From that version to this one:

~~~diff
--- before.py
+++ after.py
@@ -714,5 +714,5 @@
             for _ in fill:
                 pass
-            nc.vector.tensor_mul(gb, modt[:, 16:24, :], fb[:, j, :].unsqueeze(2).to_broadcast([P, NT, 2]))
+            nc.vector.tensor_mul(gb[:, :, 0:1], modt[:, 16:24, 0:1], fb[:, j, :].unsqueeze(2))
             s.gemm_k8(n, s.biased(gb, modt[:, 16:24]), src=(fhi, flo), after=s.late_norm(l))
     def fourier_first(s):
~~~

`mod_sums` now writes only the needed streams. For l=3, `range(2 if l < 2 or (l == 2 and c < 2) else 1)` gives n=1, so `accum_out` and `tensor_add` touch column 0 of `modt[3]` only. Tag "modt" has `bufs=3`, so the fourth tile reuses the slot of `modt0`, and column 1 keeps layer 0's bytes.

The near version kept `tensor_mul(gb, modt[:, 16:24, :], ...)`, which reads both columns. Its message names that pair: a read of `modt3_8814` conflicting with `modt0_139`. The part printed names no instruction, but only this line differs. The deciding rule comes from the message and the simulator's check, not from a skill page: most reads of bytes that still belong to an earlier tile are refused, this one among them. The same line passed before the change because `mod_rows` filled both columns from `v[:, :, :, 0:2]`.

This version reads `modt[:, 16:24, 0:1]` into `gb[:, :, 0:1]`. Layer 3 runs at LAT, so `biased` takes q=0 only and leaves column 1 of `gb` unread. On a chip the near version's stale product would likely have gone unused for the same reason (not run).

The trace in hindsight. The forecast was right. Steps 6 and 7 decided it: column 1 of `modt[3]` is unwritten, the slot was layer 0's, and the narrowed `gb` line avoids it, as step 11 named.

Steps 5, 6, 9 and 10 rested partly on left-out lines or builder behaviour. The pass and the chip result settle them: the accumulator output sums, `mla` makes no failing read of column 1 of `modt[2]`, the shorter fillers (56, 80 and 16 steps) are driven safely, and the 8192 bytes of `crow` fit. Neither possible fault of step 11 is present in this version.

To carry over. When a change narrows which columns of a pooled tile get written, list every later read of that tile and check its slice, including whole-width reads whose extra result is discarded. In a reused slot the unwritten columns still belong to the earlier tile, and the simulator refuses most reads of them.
...
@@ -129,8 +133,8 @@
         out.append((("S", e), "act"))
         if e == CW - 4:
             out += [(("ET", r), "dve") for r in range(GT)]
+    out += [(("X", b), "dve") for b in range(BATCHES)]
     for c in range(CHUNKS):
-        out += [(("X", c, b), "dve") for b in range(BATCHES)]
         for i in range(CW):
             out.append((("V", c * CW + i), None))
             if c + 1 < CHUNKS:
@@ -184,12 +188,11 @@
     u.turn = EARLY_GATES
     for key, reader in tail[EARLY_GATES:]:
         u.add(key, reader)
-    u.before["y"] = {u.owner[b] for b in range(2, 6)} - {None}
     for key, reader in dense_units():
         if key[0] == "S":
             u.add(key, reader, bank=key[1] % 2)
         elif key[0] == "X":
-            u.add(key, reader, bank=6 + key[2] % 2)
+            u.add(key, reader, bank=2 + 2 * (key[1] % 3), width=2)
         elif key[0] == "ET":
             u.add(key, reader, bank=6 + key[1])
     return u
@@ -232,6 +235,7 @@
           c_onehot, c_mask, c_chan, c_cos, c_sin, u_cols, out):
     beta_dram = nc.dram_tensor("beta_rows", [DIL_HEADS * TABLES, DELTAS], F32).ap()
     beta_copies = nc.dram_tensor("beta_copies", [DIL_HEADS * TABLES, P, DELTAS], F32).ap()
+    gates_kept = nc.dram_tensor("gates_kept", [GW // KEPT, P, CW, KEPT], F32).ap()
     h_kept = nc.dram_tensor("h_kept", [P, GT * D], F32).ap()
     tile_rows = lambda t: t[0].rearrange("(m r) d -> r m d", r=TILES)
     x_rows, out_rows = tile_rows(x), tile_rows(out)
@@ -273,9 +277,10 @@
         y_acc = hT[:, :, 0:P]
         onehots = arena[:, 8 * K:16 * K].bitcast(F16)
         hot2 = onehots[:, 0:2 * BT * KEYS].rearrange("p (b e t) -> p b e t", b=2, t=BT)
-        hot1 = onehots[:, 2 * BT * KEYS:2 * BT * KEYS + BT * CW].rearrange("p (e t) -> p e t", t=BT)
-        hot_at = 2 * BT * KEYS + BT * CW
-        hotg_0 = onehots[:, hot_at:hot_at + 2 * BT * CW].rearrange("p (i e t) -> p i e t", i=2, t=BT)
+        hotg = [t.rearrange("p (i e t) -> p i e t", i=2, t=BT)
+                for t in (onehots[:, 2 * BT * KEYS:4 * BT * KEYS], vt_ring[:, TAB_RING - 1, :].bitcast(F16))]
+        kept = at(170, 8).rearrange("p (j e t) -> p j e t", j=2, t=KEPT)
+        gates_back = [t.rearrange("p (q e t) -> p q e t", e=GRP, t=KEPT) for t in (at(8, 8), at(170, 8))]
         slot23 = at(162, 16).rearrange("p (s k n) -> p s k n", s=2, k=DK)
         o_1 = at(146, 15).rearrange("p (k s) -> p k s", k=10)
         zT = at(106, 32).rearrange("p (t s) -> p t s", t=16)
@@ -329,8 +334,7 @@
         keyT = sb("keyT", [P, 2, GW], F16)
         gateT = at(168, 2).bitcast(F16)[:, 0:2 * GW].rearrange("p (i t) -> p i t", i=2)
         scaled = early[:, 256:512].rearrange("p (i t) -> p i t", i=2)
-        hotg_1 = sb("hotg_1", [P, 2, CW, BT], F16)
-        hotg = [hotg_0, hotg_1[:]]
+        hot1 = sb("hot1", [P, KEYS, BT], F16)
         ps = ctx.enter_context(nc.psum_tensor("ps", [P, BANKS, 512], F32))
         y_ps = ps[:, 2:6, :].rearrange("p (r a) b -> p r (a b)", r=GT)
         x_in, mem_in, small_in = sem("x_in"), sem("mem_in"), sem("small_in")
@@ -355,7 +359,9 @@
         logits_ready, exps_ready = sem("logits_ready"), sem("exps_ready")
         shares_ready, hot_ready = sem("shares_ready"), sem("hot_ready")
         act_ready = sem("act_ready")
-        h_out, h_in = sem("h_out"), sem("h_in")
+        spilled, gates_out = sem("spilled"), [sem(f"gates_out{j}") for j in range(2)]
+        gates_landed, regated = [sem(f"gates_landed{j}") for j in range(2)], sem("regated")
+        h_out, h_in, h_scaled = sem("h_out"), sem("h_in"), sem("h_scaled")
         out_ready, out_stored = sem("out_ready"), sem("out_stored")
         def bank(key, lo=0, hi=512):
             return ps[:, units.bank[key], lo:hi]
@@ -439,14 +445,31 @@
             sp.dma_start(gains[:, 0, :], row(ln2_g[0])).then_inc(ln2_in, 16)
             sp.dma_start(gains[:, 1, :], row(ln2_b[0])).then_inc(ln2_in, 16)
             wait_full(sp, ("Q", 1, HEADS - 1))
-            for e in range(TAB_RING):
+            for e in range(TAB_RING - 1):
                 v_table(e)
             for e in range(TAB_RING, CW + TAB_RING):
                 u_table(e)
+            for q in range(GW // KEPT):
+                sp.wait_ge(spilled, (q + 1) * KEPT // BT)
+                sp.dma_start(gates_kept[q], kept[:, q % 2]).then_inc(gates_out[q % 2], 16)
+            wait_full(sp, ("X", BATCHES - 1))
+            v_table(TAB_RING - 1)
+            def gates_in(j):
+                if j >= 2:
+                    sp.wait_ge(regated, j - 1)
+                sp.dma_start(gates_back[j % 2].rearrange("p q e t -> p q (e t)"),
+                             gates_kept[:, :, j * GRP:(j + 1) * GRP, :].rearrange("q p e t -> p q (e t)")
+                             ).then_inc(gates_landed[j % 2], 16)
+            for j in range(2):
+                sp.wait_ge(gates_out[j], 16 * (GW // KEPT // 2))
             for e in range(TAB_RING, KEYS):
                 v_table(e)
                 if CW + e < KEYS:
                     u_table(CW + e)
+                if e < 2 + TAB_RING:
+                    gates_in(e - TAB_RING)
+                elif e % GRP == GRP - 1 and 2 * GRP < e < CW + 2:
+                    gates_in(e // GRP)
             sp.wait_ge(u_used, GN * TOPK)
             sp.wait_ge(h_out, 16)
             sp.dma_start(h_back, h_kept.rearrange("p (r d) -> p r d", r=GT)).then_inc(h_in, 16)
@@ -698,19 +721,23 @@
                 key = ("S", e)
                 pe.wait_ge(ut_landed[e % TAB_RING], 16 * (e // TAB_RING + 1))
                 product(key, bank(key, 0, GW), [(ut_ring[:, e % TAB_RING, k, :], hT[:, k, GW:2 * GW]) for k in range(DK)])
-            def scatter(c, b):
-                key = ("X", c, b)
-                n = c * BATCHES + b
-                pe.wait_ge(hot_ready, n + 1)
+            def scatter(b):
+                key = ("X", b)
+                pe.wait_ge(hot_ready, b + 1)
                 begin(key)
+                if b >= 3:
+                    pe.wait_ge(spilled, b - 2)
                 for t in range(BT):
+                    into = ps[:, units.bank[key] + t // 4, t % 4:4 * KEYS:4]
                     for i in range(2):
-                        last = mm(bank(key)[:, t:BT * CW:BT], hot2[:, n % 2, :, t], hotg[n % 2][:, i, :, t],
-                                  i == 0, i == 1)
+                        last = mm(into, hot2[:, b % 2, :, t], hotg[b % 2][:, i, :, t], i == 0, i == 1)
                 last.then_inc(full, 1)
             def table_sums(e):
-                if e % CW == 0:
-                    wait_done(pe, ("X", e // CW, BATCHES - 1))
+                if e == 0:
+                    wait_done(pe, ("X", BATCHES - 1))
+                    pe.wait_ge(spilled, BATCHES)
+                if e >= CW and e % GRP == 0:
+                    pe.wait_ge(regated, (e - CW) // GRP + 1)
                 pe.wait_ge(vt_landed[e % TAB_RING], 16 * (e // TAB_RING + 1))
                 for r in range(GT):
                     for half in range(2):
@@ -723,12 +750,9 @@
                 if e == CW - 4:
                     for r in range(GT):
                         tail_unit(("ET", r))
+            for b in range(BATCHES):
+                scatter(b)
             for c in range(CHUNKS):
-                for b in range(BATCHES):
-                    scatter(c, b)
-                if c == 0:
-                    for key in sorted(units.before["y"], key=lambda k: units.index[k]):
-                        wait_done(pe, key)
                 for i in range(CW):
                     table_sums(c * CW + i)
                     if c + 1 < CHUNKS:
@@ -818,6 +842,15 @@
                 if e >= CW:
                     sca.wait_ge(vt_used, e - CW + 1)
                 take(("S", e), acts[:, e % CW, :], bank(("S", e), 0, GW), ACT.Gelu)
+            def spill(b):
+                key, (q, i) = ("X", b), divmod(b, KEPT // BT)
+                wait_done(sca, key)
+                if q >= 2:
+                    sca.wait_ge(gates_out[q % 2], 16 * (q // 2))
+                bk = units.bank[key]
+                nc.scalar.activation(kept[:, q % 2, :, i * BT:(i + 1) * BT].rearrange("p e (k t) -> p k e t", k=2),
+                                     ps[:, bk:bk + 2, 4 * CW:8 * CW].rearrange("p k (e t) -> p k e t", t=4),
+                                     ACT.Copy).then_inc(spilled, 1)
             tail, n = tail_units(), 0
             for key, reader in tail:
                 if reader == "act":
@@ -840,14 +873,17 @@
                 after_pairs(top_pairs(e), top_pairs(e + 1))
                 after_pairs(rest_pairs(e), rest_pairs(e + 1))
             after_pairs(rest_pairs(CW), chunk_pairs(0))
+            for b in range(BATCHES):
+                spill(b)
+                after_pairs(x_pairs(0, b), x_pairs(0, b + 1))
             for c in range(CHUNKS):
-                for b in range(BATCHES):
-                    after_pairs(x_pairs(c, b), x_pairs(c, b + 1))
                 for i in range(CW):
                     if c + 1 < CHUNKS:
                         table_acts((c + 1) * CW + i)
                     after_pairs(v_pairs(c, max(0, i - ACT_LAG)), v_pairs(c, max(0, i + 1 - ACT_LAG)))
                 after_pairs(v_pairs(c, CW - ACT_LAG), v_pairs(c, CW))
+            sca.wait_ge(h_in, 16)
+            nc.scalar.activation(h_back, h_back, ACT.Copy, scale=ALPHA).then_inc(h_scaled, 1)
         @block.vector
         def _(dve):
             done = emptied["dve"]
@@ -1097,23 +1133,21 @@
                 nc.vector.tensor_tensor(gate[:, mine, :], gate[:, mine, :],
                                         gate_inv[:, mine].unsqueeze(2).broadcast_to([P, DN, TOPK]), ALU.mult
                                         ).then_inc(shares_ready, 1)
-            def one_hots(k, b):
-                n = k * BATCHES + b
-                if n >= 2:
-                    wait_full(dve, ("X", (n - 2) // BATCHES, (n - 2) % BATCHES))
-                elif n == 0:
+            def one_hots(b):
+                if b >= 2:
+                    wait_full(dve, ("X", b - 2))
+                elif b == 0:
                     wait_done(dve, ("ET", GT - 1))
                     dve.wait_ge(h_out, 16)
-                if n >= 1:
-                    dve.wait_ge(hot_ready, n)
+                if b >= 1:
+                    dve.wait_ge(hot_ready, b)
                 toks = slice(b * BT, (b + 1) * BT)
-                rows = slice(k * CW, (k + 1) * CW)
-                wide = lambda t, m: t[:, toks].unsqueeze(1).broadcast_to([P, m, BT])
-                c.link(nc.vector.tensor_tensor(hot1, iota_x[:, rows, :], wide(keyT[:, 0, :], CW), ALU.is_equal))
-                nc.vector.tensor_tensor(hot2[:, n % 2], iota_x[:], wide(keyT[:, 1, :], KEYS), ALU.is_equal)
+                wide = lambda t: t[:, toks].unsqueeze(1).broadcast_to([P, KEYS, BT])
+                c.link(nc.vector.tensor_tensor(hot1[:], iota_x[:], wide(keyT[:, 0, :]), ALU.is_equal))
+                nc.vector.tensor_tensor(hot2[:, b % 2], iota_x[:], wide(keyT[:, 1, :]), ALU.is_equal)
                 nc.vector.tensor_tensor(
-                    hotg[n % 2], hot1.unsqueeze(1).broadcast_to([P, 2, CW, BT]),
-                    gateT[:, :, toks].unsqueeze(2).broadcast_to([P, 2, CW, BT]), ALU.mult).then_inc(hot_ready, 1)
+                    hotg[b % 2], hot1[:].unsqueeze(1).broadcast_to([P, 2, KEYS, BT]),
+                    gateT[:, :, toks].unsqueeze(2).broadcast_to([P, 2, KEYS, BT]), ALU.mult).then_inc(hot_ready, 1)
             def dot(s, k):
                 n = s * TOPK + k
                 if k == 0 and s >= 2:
==
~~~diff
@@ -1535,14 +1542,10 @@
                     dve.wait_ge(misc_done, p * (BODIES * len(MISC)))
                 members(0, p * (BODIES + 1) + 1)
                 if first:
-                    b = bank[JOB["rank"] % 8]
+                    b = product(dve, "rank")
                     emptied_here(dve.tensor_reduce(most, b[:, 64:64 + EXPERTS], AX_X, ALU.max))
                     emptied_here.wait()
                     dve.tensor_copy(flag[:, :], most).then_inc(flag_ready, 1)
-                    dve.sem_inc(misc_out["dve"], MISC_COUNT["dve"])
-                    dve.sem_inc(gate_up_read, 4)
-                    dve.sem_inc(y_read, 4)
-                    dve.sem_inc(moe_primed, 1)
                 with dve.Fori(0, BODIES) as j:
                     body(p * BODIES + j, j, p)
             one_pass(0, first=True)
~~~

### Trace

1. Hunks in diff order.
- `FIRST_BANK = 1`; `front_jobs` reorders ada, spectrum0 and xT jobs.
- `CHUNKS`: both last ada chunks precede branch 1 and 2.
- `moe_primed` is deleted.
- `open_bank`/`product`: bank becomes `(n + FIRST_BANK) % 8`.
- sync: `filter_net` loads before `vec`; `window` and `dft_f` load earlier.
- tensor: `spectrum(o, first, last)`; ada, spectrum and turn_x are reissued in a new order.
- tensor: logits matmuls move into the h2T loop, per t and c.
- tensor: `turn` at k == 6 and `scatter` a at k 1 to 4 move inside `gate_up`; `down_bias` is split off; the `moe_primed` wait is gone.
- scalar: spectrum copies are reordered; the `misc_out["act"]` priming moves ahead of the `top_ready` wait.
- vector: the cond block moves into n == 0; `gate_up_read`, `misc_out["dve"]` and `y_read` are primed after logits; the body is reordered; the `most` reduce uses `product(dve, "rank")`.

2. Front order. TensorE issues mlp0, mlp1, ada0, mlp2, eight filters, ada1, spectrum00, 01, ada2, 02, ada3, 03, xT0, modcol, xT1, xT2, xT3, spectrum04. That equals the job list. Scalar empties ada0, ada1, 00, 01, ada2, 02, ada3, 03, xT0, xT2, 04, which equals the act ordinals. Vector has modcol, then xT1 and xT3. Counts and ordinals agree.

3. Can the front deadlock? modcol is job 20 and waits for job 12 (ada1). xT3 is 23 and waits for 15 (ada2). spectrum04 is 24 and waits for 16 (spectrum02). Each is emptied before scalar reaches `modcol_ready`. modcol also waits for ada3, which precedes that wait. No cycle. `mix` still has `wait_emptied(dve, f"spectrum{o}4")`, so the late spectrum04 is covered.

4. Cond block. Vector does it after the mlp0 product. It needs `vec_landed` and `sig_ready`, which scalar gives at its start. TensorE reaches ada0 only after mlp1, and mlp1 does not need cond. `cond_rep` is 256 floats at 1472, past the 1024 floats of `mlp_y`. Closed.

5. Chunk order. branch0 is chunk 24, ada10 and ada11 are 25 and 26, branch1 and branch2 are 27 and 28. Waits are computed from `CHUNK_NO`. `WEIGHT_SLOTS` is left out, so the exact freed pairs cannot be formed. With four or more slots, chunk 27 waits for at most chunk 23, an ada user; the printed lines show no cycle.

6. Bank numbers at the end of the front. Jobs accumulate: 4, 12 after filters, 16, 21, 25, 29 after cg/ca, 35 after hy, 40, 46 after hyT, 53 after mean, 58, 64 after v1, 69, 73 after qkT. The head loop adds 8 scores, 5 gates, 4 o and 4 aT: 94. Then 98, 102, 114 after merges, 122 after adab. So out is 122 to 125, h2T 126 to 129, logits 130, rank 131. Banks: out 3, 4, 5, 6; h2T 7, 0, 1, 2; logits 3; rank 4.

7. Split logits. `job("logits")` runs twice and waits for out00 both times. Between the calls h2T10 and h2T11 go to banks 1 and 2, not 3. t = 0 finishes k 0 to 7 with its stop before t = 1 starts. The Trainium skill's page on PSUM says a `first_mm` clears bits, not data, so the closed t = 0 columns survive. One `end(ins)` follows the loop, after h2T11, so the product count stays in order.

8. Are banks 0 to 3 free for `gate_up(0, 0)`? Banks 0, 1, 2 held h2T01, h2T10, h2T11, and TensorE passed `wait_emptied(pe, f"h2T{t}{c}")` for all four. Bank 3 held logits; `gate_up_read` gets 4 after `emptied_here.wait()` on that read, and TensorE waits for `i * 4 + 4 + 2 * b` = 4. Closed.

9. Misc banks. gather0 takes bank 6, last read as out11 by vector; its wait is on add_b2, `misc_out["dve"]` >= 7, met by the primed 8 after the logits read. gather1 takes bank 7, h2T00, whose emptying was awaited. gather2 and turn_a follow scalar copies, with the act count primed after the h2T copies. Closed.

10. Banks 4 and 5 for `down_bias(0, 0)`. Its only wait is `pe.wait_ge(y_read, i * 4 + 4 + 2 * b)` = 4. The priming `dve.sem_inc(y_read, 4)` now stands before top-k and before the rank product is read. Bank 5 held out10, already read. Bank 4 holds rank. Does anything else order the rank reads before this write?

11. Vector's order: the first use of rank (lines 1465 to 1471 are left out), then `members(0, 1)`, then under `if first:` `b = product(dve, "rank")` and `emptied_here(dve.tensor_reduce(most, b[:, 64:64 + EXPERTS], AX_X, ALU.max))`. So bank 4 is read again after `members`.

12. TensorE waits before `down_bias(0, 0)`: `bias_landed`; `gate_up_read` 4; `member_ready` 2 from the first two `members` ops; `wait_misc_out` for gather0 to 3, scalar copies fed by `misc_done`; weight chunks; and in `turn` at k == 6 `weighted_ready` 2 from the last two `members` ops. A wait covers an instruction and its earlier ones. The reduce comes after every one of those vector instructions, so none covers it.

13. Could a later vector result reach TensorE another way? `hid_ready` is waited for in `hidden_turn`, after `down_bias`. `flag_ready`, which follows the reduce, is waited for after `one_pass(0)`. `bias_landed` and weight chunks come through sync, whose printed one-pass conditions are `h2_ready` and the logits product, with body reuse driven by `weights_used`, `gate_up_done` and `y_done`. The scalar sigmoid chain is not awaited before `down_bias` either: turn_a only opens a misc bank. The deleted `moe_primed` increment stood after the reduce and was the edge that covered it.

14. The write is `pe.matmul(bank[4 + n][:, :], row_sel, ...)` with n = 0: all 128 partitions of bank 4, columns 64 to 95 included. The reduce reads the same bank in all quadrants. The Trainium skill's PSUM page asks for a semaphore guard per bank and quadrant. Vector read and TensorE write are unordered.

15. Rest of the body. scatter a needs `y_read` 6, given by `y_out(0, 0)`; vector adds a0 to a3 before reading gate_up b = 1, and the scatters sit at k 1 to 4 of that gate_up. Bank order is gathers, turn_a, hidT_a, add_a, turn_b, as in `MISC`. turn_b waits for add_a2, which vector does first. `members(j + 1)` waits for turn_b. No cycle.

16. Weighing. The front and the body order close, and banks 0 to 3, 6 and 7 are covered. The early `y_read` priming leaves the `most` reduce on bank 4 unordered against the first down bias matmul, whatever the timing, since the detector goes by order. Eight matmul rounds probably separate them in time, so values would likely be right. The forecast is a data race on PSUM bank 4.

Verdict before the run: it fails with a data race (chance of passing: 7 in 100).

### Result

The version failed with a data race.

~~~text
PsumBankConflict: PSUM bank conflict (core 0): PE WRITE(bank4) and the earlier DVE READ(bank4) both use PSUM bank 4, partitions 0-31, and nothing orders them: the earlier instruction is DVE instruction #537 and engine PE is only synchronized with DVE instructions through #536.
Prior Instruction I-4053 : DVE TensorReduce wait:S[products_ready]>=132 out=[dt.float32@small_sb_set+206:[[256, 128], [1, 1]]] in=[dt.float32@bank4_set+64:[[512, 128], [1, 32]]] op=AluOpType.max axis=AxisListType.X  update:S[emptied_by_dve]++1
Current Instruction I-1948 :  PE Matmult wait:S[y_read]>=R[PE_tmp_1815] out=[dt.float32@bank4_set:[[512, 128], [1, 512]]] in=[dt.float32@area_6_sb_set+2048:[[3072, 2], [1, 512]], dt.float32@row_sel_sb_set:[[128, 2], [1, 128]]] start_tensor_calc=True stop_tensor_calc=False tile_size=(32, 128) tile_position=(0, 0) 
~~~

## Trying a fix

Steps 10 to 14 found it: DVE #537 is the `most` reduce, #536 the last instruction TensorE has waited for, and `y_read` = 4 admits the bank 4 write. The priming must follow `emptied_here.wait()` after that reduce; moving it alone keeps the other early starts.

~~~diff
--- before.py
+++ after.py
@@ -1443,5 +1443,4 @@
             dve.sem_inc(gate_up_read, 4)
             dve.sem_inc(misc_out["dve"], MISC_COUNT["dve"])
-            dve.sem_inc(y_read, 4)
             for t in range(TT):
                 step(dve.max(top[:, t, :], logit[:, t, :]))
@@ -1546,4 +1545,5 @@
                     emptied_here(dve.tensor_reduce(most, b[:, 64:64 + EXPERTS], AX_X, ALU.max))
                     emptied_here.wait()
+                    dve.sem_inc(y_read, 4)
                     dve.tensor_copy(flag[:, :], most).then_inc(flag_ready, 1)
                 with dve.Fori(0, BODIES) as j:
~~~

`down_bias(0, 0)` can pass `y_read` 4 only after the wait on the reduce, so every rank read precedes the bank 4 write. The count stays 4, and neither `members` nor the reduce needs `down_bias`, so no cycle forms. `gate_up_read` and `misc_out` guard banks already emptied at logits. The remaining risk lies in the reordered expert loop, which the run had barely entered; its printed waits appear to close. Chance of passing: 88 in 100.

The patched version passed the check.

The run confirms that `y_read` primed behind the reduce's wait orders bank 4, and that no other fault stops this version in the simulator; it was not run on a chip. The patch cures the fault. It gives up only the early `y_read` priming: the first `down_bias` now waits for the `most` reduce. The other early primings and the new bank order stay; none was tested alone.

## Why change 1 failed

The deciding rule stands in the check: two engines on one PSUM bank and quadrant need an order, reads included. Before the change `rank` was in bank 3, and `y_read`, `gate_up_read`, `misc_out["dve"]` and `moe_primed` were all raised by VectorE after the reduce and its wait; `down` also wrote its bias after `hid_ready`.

▸ TASK DIRECTIONS:
Where the data above reaches the line holding "PsumBankConflict: PSUM bank", begin printing, and stop after the line holding "Prior Instruction I-4053". Each line must be reproduced exactly, with nothing else added.

▸ ANSWER SPACE:
PsumBankConflict: PSUM bank conflict (core 0): PE WRITE(bank4) and the earlier DVE READ(bank4) both use PSUM bank 4, partitions 0-31, and nothing orders them: the earlier instruction is DVE instruction #537 and engine PE is only synchronized with DVE instructions through #536.
Prior Instruction I-4053 : DVE TensorReduce wait:S[products_ready]>=132 out=[dt.float32@small_sb_set+206:[[256, 128], [1, 1]]] in=[dt.float32@bank4_set+64:[[512, 128], [1, 32]]] op=AluOpType.max axis=AxisListType.X  update:S[emptied_by_dve]++1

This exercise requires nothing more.